Supplied data:

###

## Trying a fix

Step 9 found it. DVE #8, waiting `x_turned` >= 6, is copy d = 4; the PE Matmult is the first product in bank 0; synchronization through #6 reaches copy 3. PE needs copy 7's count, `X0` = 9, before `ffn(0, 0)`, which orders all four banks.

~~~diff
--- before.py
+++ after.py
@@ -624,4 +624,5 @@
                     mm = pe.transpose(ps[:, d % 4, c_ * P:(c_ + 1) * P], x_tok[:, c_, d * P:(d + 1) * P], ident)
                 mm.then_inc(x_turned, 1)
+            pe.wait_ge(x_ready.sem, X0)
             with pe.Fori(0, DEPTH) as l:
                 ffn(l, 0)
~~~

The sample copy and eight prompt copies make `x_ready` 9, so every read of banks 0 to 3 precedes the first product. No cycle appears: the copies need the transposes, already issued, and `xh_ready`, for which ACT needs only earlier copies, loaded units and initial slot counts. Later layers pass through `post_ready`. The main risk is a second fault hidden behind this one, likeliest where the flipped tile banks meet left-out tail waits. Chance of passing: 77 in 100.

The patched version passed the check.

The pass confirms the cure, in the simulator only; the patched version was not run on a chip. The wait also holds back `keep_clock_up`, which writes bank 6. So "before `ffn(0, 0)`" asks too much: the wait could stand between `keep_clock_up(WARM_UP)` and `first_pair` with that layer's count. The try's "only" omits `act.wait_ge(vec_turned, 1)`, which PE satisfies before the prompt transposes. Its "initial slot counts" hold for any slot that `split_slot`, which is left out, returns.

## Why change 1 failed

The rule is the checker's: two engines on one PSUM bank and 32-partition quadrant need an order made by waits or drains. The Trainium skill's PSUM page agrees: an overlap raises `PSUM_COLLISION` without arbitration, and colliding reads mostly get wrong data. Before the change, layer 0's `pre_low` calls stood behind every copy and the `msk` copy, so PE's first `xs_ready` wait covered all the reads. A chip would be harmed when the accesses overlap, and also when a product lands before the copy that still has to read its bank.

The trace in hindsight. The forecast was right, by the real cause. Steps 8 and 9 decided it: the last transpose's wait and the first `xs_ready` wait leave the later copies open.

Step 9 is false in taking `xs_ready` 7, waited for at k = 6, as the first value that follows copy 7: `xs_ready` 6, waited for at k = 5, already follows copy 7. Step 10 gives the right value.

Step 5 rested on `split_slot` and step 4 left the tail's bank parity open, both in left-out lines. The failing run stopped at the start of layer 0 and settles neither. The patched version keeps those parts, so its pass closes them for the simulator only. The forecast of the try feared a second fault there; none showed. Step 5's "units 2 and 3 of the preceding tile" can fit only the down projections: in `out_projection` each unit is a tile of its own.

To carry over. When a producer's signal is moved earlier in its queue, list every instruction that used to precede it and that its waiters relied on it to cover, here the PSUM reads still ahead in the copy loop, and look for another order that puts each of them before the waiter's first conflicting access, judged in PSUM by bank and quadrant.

###

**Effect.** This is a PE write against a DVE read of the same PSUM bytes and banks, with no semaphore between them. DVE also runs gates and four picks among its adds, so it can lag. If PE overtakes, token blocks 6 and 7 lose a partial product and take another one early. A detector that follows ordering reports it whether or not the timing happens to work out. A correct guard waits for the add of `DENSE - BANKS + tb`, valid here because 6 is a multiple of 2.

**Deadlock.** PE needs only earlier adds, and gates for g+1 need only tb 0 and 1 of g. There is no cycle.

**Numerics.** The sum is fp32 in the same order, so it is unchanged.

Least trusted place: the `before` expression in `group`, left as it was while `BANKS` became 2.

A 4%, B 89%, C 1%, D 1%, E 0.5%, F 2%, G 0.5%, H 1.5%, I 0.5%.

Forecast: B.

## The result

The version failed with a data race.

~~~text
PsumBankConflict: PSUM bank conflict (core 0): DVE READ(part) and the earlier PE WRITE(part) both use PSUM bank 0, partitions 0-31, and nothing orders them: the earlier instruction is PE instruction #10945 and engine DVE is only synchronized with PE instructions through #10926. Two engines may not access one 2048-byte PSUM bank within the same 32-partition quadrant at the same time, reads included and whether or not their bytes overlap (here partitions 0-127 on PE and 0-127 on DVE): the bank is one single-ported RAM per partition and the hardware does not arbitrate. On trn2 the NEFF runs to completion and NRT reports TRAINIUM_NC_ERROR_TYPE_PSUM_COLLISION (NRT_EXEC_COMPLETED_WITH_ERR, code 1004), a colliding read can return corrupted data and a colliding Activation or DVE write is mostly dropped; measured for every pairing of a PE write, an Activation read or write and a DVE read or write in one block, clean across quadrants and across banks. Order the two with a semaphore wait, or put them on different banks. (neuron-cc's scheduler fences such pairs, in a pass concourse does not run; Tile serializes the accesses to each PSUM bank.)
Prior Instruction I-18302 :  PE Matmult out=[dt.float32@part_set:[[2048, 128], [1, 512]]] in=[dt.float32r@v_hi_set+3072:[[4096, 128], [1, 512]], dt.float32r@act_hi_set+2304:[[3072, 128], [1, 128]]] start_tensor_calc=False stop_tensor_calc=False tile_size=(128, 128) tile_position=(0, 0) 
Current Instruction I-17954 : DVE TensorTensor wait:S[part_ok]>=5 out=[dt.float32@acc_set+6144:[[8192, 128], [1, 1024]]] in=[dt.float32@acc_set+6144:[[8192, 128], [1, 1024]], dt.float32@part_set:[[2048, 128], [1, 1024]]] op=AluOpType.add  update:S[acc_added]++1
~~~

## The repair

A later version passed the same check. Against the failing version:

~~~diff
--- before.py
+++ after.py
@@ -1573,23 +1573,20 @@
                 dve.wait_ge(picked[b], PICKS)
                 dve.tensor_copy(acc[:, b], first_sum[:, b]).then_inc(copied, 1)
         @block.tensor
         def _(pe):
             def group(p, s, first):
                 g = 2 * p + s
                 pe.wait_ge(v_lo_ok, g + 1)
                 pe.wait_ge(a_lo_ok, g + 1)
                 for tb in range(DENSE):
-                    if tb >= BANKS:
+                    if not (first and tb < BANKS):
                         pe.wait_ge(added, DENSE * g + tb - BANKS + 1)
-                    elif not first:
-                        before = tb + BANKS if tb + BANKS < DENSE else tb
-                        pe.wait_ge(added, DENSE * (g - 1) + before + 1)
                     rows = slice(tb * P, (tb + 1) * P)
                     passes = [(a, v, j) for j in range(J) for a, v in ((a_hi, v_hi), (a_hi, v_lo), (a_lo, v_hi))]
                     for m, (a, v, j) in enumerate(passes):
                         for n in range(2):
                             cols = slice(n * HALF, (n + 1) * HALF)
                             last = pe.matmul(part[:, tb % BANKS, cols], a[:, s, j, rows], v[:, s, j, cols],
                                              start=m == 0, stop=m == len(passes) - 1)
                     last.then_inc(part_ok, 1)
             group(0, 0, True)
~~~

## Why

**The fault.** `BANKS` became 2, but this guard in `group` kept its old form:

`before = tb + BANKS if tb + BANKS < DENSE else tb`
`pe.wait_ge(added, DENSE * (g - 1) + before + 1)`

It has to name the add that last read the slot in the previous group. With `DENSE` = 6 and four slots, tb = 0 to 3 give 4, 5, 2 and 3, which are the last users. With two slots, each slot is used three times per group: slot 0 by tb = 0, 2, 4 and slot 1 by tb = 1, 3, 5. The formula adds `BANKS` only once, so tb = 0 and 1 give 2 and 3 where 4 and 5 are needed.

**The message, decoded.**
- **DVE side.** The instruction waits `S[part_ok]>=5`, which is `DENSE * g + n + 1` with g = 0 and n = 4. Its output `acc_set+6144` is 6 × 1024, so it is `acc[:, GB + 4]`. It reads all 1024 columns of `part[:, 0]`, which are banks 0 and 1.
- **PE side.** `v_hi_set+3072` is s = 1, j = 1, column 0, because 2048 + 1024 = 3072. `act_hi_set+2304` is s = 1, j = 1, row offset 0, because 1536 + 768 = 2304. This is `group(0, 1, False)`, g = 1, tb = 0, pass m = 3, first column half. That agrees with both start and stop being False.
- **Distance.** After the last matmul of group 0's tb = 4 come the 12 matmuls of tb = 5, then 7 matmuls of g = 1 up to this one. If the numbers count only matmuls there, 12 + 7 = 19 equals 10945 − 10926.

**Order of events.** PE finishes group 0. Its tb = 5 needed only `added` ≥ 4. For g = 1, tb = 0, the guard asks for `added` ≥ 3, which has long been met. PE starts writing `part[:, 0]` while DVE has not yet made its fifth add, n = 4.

###

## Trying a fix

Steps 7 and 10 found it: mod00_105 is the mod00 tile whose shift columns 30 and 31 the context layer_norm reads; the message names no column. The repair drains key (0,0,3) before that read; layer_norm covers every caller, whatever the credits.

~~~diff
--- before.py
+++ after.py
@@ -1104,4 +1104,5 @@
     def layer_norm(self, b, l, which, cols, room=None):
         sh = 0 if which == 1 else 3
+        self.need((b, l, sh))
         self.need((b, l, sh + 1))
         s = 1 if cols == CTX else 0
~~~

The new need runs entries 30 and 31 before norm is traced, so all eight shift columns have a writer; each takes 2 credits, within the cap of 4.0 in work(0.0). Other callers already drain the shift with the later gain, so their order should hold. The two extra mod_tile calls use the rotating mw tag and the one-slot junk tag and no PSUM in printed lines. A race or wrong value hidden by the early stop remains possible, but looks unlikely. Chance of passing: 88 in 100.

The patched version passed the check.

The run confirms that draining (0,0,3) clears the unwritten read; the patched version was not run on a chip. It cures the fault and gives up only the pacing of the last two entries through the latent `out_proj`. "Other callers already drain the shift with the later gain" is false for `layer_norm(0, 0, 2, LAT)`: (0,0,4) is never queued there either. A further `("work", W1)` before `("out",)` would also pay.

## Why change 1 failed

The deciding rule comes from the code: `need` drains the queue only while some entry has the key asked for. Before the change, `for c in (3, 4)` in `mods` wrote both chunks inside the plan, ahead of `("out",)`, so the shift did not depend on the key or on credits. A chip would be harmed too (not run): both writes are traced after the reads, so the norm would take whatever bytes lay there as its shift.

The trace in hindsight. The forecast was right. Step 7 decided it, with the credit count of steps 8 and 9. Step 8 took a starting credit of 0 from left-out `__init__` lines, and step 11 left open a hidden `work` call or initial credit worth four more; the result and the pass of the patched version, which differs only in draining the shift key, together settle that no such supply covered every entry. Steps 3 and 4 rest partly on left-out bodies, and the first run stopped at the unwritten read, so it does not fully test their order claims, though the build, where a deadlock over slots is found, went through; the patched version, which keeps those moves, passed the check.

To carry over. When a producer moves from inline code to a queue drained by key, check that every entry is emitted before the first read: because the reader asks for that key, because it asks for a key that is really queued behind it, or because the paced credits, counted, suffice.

###

Required work: Reproduce word for word the material above, beginning with the line that contains "## The result" and ending with the line that contains "-1573,23 +1573,20 @@".

Exercise output:
## The result

The version failed with a data race.

~~~text
PsumBankConflict: PSUM bank conflict (core 0): DVE READ(part) and the earlier PE WRITE(part) both use PSUM bank 0, partitions 0-31, and nothing orders them: the earlier instruction is PE instruction #10945 and engine DVE is only synchronized with PE instructions through #10926. Two engines may not access one 2048-byte PSUM bank within the same 32-partition quadrant at the same time, reads included and whether or not their bytes overlap (here partitions 0-127 on PE and 0-127 on DVE): the bank is one single-ported RAM per partition and the hardware does not arbitrate. On trn2 the NEFF runs to completion and NRT reports TRAINIUM_NC_ERROR_TYPE_PSUM_COLLISION (NRT_EXEC_COMPLETED_WITH_ERR, code 1004), a colliding read can return corrupted data and a colliding Activation or DVE write is mostly dropped; measured for every pairing of a PE write, an Activation read or write and a DVE read or write in one block, clean across quadrants and across banks. Order the two with a semaphore wait, or put them on different banks. (neuron-cc's scheduler fences such pairs, in a pass concourse does not run; Tile serializes the accesses to each PSUM bank.)
Prior Instruction I-18302 :  PE Matmult out=[dt.float32@part_set:[[2048, 128], [1, 512]]] in=[dt.float32r@v_hi_set+3072:[[4096, 128], [1, 512]], dt.float32r@act_hi_set+2304:[[3072, 128], [1, 128]]] start_tensor_calc=False stop_tensor_calc=False tile_size=(128, 128) tile_position=(0, 0) 
Current Instruction I-17954 : DVE TensorTensor wait:S[part_ok]>=5 out=[dt.float32@acc_set+6144:[[8192, 128], [1, 1024]]] in=[dt.float32@acc_set+6144:[[8192, 128], [1, 1024]], dt.float32@part_set:[[2048, 128], [1, 1024]]] op=AluOpType.add  update:S[acc_added]++1
~~~

## The repair

A later version passed the same check. Against the failing version:

~~~diff
--- before.py
+++ after.py
@@ -1573,23 +1573,20 @@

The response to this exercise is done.